**EXERCISE GOAL**
Determine the number of lines below that contain "None". Write nothing but that number.

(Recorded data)
======

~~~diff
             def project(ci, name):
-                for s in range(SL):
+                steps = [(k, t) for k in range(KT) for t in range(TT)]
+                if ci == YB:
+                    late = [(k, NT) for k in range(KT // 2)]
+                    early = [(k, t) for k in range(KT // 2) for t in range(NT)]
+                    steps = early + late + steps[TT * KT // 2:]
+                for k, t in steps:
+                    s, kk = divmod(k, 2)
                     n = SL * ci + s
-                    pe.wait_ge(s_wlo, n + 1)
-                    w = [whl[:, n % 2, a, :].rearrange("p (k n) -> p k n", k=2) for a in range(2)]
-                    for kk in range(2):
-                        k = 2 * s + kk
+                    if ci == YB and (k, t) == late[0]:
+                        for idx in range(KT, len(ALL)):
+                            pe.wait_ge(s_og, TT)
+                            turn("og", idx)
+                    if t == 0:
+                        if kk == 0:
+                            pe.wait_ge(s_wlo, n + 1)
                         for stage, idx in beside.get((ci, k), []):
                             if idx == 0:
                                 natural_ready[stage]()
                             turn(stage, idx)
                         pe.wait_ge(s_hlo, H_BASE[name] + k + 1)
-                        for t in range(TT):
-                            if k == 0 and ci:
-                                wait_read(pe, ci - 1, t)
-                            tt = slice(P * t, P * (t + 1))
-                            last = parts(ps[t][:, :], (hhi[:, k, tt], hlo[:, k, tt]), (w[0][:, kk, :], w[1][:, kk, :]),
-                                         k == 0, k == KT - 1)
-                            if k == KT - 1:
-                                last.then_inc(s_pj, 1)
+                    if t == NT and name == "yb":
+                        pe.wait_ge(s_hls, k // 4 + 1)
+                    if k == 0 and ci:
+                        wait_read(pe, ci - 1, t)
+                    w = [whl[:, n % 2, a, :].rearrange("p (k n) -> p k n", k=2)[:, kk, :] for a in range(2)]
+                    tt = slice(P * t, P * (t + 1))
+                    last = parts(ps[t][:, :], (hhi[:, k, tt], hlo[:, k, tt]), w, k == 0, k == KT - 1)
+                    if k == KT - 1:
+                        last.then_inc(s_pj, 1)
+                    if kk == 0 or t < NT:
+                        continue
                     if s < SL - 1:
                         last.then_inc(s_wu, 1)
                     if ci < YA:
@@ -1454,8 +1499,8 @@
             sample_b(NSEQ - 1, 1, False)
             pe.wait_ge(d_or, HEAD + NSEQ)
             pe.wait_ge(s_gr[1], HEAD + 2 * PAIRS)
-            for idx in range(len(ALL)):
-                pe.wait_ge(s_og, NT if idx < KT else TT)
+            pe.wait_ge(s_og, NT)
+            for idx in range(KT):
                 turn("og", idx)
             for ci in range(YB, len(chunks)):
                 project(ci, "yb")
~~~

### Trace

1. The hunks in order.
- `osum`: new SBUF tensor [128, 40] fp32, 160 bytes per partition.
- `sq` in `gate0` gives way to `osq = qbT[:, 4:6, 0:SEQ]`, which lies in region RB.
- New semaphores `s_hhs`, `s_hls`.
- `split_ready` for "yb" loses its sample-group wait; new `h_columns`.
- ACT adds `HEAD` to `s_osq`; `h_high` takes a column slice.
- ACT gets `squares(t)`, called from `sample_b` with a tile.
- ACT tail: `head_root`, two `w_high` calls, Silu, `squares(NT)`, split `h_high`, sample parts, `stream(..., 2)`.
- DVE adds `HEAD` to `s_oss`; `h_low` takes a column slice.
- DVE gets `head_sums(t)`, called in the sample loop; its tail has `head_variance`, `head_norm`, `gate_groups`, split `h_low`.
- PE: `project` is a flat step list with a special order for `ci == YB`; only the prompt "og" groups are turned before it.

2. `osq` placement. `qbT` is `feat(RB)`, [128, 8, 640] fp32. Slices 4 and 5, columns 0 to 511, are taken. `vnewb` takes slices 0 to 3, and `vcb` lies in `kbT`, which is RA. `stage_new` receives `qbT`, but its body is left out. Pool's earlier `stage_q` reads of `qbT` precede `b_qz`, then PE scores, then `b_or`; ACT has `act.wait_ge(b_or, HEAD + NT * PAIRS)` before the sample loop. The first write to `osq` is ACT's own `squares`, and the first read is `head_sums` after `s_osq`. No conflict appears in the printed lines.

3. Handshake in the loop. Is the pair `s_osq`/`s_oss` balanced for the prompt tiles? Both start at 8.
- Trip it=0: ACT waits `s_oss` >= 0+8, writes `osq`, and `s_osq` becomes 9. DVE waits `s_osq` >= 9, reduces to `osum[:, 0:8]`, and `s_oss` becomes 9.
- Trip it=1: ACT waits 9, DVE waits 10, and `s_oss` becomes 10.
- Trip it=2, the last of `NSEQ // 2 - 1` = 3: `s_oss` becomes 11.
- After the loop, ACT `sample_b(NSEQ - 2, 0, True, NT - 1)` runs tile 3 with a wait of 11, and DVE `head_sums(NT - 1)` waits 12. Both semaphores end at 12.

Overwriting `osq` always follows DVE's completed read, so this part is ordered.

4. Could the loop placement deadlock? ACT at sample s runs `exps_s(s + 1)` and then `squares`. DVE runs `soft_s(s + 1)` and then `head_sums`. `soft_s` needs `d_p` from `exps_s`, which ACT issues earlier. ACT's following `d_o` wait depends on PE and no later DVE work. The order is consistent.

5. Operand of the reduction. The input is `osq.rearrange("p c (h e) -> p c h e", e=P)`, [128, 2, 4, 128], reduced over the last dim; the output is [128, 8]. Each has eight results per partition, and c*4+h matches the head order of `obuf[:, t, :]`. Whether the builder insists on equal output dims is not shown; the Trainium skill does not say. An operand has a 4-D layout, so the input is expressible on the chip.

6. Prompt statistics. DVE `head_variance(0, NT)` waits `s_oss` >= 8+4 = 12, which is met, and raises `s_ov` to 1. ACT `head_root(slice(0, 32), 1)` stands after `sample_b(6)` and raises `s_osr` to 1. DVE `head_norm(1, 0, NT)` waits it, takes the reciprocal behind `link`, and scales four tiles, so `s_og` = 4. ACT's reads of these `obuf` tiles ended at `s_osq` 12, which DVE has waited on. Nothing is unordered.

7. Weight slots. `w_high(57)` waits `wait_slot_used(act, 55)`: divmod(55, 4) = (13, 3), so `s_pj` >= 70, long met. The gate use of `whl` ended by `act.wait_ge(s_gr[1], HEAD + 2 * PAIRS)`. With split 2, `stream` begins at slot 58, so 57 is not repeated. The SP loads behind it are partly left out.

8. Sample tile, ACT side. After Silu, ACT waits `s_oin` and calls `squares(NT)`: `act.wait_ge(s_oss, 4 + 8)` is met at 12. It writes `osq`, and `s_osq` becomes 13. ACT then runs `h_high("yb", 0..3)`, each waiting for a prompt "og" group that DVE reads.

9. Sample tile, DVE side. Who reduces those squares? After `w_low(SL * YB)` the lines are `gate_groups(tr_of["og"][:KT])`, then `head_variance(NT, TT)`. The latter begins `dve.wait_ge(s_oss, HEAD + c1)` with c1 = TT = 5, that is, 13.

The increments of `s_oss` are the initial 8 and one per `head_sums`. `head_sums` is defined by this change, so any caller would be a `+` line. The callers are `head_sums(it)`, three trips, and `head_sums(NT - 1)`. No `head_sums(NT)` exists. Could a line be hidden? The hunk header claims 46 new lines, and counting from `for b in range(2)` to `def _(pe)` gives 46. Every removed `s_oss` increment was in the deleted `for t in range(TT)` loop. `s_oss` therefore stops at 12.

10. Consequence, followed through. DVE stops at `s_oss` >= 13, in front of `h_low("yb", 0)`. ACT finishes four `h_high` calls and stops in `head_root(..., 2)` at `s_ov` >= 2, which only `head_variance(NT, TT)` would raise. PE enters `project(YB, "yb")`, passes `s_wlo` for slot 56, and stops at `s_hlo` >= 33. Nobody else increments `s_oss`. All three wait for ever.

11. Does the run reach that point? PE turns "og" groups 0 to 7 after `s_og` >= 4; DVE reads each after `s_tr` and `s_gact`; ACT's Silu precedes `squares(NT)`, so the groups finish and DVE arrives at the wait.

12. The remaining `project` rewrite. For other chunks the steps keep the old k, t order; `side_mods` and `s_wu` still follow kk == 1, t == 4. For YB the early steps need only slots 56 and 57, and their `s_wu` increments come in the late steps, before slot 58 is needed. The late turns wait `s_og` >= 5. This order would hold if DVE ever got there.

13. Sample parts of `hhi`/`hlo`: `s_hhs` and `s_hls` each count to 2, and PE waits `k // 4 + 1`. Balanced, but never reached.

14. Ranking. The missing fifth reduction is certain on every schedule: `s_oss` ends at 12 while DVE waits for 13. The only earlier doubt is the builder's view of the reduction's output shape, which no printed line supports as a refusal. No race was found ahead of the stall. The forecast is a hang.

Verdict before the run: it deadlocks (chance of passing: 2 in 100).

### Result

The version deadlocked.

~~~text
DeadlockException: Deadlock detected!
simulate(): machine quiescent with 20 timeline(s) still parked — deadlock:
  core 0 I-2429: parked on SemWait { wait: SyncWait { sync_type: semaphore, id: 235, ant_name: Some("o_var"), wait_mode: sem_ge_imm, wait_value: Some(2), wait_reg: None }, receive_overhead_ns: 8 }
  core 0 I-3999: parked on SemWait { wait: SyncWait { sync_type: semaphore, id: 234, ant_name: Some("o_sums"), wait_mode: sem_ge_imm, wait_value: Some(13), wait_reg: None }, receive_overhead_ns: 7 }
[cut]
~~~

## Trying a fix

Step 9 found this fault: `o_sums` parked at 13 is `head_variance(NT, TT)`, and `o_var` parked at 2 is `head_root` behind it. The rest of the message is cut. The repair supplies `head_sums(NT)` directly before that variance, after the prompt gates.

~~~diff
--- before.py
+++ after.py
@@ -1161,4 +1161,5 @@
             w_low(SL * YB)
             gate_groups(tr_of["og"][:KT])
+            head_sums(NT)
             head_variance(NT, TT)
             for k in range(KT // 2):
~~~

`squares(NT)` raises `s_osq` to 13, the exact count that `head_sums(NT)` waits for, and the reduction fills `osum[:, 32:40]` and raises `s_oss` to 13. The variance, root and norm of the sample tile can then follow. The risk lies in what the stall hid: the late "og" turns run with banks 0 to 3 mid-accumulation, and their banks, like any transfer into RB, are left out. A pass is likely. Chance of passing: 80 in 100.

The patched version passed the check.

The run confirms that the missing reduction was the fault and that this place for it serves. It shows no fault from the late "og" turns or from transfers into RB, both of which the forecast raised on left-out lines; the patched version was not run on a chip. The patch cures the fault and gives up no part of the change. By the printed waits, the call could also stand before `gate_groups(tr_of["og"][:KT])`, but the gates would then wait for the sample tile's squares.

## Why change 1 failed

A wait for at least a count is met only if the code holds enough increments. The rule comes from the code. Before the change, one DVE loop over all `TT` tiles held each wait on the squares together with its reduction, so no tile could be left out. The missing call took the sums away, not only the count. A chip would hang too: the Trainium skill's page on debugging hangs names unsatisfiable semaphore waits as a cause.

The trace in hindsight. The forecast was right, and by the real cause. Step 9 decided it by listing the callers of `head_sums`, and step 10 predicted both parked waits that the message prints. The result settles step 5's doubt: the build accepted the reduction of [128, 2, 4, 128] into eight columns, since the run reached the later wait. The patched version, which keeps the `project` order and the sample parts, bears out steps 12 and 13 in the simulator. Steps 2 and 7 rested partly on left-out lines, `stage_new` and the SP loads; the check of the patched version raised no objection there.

======

**RESULT OF THE EXERCISE**
2